____ EXTRACTED RECORDS
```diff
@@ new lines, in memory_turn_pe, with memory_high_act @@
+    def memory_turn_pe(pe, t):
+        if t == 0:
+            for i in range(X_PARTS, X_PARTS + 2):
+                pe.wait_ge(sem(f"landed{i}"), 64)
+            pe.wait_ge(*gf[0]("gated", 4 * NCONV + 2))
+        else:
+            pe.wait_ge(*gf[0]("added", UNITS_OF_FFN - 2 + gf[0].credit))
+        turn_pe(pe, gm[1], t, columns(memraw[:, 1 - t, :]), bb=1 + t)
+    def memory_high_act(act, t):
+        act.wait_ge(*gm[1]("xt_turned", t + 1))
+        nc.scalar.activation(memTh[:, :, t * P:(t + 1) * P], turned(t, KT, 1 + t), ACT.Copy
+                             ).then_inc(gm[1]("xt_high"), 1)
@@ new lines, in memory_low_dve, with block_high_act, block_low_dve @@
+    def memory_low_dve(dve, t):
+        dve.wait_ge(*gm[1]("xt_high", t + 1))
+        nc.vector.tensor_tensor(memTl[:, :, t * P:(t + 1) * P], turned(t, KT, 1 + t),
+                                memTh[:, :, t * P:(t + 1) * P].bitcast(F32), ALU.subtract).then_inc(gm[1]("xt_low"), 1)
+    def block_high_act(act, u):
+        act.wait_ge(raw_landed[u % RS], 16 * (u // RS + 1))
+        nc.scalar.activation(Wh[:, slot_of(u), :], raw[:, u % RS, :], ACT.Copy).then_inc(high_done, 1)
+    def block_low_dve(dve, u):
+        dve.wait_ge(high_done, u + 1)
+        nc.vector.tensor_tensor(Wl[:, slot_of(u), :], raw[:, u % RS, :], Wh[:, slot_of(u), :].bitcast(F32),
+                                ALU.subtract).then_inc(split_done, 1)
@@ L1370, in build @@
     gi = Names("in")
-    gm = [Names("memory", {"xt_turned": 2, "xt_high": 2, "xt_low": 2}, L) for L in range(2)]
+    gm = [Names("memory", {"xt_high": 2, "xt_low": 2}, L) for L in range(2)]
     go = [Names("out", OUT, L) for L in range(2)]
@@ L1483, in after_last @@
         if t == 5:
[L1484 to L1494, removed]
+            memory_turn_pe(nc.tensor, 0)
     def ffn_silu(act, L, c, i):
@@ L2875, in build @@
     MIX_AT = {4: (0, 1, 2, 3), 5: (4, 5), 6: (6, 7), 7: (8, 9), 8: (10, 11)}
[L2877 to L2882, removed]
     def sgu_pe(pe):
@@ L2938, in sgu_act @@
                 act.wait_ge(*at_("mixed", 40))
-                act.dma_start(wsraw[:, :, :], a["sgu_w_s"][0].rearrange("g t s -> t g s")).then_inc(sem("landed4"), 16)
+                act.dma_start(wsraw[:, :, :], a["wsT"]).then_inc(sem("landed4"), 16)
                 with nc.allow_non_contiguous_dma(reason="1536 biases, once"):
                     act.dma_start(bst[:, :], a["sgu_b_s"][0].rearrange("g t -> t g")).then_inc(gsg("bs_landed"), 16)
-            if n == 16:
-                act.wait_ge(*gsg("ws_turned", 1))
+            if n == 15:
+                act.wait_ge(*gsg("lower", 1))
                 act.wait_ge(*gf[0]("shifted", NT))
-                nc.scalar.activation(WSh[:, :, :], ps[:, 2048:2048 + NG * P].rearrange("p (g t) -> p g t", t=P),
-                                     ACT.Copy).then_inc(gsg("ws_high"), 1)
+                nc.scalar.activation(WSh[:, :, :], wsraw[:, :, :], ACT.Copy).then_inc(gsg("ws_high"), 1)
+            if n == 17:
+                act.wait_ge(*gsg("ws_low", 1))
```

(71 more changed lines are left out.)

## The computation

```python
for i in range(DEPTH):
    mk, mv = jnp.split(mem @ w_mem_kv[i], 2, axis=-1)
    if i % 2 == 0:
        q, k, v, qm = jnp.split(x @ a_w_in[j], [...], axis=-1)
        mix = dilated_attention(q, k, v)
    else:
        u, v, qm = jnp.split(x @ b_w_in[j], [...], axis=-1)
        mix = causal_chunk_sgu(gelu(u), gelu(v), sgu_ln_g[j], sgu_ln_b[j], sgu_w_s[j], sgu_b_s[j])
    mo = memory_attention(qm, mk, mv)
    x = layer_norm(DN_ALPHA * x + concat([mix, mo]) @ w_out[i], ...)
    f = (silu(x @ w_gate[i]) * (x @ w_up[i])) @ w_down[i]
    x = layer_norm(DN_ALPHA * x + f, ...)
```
________
____ EXTRACTED RECORDS
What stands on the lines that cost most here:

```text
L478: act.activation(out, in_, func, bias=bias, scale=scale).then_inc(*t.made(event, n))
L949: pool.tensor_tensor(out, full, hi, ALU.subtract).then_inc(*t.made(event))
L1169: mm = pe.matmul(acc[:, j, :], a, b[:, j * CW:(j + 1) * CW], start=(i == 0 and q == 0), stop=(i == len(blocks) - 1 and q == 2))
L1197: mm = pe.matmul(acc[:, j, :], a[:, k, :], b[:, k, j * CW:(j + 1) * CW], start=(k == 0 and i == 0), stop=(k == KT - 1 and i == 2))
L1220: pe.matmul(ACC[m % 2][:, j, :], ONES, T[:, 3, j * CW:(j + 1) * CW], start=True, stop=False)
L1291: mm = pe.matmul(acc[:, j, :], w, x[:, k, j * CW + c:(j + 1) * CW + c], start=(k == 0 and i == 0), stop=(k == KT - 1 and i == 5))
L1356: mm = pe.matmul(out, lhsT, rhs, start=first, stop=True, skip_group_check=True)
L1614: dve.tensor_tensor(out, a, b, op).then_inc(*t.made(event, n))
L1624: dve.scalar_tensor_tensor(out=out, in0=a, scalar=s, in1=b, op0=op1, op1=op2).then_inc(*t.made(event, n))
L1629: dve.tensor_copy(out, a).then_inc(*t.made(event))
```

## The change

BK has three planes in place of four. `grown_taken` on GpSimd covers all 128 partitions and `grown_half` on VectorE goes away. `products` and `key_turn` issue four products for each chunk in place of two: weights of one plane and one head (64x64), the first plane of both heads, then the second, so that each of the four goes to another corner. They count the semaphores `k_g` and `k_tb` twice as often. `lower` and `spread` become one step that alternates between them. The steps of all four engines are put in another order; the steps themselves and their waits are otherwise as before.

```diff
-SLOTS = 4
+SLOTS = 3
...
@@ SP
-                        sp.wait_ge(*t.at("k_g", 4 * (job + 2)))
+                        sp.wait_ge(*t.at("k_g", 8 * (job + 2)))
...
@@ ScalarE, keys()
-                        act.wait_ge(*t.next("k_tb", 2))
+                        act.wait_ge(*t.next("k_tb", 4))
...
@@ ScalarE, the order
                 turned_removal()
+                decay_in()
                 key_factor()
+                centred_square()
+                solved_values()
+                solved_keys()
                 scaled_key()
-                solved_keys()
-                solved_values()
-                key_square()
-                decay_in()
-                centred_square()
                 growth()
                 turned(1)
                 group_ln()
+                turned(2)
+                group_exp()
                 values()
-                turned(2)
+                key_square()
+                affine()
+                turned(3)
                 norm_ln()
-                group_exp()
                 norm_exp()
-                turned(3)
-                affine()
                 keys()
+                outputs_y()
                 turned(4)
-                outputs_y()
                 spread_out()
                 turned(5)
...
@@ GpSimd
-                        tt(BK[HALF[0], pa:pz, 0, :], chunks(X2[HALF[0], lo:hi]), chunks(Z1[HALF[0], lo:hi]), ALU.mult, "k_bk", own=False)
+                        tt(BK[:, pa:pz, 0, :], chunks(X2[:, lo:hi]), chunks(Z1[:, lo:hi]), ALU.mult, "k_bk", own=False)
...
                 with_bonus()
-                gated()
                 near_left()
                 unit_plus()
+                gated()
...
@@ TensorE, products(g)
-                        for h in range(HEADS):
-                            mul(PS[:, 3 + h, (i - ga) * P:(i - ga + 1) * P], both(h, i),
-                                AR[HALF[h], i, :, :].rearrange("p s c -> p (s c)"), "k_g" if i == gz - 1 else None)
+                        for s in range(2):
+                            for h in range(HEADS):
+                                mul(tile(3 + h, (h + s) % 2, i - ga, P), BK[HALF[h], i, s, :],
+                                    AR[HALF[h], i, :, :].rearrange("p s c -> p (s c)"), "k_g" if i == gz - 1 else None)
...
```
________
→ **TASK INSTRUCTIONS**: Each line that holds the word "True" should be extracted from the records.

→ **WRITTEN REPLY**:
L1220: pe.matmul(ACC[m % 2][:, j, :], ONES, T[:, 3, j * CW:(j + 1) * CW], start=True, stop=False)
L1356: mm = pe.matmul(out, lhsT, rhs, start=first, stop=True, skip_group_check=True)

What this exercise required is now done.